Stored entries:
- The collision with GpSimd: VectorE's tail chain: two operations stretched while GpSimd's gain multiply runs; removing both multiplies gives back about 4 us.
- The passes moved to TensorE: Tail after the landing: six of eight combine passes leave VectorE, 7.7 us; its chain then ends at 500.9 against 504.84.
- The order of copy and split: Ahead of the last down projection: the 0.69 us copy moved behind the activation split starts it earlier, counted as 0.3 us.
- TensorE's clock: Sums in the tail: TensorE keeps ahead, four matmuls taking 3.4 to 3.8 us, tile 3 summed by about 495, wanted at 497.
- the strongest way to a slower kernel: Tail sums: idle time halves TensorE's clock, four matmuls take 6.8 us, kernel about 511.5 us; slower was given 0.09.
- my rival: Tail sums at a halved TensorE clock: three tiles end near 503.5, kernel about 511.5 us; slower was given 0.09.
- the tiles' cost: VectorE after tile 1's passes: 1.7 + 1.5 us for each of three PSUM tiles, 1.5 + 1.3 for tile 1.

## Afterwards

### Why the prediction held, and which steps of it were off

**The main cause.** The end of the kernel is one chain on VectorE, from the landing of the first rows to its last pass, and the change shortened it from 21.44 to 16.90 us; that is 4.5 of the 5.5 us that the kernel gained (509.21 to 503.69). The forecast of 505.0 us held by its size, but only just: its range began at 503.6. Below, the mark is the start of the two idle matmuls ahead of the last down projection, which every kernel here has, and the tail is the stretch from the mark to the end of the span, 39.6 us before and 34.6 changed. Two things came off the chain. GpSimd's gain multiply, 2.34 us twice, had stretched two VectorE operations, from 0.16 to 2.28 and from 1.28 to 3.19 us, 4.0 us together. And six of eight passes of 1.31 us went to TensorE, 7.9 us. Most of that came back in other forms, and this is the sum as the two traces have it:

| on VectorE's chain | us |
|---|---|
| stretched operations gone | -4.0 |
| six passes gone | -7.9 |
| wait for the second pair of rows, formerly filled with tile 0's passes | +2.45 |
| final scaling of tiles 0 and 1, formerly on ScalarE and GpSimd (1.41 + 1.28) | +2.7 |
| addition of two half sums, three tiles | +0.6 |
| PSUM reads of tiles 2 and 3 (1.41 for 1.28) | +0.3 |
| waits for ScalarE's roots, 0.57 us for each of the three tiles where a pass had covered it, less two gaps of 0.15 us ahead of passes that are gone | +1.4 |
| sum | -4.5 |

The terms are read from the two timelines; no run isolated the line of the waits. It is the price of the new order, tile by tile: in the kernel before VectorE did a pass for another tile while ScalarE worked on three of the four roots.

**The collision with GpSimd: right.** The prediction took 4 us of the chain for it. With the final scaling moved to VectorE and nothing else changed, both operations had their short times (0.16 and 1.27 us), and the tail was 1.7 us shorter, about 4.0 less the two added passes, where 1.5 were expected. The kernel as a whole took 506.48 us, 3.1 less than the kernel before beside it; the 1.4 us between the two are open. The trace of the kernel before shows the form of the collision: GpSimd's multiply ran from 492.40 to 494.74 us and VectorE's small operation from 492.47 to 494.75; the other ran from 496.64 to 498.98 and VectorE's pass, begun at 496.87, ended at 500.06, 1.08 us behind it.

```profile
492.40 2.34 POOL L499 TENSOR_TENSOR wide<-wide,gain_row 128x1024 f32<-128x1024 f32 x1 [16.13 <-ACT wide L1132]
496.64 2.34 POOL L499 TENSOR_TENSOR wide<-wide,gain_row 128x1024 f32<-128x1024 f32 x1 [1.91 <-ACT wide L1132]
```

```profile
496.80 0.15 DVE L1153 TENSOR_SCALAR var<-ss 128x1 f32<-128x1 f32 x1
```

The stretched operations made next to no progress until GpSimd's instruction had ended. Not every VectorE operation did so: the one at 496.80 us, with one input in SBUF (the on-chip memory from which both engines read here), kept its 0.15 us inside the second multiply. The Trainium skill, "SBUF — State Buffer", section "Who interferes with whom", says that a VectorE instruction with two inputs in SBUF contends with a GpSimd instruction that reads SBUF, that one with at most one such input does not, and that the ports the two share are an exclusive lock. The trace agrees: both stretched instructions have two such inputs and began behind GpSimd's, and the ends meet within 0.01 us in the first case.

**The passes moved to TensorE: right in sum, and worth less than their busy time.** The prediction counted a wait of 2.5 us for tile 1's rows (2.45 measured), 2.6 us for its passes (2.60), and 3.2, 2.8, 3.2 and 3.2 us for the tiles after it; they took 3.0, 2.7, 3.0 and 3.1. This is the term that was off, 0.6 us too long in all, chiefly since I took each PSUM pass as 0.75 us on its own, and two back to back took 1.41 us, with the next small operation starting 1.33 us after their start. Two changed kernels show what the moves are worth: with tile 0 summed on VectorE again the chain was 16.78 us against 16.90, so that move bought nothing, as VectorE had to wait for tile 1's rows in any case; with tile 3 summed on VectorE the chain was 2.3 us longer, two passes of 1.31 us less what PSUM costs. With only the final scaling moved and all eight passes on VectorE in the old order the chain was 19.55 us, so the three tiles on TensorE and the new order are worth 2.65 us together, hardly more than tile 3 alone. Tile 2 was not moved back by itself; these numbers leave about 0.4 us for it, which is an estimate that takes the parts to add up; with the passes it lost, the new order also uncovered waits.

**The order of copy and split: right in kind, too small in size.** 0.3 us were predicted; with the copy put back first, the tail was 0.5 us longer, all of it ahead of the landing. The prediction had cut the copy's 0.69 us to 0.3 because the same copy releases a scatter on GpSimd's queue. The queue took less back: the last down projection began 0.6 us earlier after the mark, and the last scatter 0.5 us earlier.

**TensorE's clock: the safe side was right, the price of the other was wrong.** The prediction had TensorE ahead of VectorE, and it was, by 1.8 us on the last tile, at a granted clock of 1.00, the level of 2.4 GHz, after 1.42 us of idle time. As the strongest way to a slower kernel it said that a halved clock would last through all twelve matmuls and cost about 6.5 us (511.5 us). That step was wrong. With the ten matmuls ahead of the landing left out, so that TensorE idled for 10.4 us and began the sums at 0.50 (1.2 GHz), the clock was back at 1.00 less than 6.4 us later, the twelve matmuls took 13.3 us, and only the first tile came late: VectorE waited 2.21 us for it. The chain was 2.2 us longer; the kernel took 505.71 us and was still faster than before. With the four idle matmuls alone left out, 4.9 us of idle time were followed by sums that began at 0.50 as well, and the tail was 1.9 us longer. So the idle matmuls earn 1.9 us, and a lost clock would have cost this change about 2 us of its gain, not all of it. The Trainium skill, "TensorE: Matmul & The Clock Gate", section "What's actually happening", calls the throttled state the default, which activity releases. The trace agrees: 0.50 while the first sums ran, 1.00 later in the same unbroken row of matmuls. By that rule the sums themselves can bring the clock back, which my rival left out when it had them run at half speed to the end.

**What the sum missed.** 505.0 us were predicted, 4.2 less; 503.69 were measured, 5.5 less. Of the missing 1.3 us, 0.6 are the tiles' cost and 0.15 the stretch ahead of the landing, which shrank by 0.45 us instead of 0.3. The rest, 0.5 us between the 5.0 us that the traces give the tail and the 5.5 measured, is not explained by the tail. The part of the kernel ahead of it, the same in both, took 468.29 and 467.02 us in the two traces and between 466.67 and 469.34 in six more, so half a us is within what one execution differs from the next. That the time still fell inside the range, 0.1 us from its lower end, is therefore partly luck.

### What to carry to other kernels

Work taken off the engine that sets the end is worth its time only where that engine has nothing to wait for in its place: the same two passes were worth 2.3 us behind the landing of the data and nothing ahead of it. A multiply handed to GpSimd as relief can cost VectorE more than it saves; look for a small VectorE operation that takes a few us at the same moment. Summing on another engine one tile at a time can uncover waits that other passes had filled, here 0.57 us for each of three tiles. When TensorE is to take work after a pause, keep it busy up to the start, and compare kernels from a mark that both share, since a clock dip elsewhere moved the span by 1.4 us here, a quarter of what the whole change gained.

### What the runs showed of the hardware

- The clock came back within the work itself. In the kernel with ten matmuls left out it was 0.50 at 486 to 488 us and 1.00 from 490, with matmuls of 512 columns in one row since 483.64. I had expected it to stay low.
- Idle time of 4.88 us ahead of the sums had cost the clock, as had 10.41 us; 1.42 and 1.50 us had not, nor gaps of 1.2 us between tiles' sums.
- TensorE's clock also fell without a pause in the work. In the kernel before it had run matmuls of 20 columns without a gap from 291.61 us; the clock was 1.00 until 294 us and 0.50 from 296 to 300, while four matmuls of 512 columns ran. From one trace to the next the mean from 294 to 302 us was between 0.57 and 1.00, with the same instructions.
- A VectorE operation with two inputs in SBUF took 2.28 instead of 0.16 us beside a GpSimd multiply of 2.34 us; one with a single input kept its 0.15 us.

◆ **AIM OF THE EXERCISE**:
Some lines above contain the word "runs". Copy each of them.

◆ **FINISHED EXERCISE**:
- The collision with GpSimd: VectorE's tail chain: two operations stretched while GpSimd's gain multiply runs; removing both multiplies gives back about 4 us.
### What the runs showed of the hardware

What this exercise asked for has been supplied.